THE INPUT:
---------------

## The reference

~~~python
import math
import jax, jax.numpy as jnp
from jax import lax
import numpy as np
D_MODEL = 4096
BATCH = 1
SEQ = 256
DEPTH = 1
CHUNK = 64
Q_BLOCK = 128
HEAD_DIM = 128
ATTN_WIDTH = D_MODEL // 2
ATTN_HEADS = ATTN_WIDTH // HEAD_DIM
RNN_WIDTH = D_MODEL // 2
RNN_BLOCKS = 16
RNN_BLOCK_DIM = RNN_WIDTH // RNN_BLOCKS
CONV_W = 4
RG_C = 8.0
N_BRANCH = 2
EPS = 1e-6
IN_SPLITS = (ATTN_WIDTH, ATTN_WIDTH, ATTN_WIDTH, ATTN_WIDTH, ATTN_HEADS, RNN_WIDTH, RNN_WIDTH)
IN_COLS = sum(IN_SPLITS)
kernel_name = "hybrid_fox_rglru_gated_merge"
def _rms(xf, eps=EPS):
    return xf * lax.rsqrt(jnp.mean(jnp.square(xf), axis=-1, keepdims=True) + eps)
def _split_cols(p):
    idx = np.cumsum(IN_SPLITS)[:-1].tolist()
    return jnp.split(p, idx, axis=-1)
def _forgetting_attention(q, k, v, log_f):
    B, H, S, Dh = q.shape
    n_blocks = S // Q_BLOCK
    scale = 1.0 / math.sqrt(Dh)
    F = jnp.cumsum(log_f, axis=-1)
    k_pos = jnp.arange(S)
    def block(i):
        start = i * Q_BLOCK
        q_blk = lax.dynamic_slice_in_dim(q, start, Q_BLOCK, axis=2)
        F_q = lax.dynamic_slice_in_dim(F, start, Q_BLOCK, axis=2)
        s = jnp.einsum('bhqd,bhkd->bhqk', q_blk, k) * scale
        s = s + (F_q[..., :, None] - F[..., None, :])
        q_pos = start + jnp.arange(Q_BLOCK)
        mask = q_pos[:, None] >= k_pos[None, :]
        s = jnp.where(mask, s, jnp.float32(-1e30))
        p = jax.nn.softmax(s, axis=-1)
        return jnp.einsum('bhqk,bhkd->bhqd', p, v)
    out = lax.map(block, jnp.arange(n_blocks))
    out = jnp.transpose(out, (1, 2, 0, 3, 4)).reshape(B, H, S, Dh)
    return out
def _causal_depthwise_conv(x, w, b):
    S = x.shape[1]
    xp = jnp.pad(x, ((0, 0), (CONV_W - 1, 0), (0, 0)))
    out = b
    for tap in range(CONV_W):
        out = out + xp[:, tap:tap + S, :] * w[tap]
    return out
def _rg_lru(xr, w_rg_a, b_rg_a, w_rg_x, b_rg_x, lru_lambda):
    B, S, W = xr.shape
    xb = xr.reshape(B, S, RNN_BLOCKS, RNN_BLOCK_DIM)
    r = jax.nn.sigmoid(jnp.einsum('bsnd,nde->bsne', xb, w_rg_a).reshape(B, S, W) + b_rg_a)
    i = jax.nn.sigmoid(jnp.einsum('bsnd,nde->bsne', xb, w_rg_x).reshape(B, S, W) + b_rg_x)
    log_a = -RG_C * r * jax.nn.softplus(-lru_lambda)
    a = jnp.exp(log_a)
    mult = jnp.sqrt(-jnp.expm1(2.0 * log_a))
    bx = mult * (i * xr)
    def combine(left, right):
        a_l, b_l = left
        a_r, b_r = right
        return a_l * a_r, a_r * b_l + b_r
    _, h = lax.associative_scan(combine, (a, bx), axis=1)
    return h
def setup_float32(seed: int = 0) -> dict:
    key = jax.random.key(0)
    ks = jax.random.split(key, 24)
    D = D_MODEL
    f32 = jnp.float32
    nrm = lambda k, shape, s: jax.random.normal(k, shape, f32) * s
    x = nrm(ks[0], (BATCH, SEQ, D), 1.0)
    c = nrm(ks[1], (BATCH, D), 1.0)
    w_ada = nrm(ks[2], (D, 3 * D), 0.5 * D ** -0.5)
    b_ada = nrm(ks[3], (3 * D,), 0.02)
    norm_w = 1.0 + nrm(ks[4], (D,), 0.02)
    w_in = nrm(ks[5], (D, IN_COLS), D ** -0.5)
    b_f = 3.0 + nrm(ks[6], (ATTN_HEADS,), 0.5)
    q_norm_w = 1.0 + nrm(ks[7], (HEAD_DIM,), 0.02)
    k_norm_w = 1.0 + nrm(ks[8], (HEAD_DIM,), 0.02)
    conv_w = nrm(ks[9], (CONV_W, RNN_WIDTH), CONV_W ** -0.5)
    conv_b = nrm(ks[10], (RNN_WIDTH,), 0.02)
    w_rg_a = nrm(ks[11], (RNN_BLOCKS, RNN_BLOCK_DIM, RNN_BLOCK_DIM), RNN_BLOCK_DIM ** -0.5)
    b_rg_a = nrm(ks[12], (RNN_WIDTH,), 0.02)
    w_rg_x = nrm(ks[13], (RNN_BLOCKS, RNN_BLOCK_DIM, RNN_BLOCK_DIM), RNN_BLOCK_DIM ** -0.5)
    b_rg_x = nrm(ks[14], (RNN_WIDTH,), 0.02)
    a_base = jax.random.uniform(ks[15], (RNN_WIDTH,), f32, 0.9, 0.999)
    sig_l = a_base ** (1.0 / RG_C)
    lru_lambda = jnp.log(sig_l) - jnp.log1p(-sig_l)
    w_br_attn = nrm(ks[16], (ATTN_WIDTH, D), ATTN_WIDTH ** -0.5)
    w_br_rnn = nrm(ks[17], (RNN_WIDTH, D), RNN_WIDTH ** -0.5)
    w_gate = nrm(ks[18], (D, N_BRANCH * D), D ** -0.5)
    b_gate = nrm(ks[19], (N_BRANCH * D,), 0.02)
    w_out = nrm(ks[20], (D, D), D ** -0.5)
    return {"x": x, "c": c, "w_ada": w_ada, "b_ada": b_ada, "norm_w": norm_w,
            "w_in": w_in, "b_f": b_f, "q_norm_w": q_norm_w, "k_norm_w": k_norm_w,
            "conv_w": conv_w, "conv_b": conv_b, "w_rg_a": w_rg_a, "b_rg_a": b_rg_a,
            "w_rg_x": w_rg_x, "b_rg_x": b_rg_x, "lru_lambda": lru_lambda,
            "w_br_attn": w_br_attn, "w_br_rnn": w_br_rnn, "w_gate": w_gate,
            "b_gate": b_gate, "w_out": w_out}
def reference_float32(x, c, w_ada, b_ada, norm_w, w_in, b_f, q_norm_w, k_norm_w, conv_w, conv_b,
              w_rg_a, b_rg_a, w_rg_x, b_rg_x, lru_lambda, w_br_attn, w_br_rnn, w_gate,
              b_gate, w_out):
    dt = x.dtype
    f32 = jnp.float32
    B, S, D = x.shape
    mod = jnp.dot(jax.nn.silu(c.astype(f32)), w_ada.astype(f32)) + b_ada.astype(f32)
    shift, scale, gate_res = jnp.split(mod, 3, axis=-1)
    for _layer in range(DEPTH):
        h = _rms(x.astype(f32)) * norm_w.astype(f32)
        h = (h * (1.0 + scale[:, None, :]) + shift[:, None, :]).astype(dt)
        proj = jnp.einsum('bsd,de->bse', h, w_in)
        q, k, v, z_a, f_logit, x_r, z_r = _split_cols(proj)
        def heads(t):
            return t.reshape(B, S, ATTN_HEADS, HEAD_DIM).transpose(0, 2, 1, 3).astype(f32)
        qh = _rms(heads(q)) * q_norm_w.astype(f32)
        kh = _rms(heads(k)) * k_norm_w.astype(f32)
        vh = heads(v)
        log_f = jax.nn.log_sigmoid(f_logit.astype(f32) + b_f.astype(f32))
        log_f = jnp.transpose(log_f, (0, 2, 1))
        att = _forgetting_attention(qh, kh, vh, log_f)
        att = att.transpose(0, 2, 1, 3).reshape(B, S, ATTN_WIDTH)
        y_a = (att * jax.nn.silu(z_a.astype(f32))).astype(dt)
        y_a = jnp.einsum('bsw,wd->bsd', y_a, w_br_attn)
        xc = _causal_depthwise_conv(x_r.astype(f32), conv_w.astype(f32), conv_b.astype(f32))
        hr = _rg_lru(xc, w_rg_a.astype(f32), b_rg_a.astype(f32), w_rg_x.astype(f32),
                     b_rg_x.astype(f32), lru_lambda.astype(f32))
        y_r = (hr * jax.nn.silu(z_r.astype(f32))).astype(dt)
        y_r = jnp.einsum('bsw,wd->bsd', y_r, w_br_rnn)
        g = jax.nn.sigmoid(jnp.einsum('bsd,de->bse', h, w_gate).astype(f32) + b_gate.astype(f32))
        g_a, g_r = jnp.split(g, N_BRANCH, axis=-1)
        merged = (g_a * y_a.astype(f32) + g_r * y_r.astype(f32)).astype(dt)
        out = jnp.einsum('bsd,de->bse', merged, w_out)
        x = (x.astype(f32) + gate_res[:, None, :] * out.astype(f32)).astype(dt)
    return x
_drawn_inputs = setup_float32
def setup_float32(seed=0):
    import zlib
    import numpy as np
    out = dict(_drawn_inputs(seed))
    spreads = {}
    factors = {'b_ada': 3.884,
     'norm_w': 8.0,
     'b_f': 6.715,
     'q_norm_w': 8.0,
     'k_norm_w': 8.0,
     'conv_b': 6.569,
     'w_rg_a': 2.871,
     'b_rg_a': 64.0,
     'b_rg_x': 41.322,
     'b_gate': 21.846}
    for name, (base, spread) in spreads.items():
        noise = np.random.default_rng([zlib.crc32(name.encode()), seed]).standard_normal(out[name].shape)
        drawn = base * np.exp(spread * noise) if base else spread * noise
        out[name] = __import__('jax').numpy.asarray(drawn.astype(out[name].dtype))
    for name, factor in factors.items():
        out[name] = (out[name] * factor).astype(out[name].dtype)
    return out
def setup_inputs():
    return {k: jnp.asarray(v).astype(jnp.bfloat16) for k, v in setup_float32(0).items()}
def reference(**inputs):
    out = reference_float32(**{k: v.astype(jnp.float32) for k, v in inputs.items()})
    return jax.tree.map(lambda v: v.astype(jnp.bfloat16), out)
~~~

---------------

PROMPT:
Scan the listing above. Gather each line that contains the word "bsne".

TASK SOLUTION:
    r = jax.nn.sigmoid(jnp.einsum('bsnd,nde->bsne', xb, w_rg_a).reshape(B, S, W) + b_rg_a)
    i = jax.nn.sigmoid(jnp.einsum('bsnd,nde->bsne', xb, w_rg_x).reshape(B, S, W) + b_rg_x)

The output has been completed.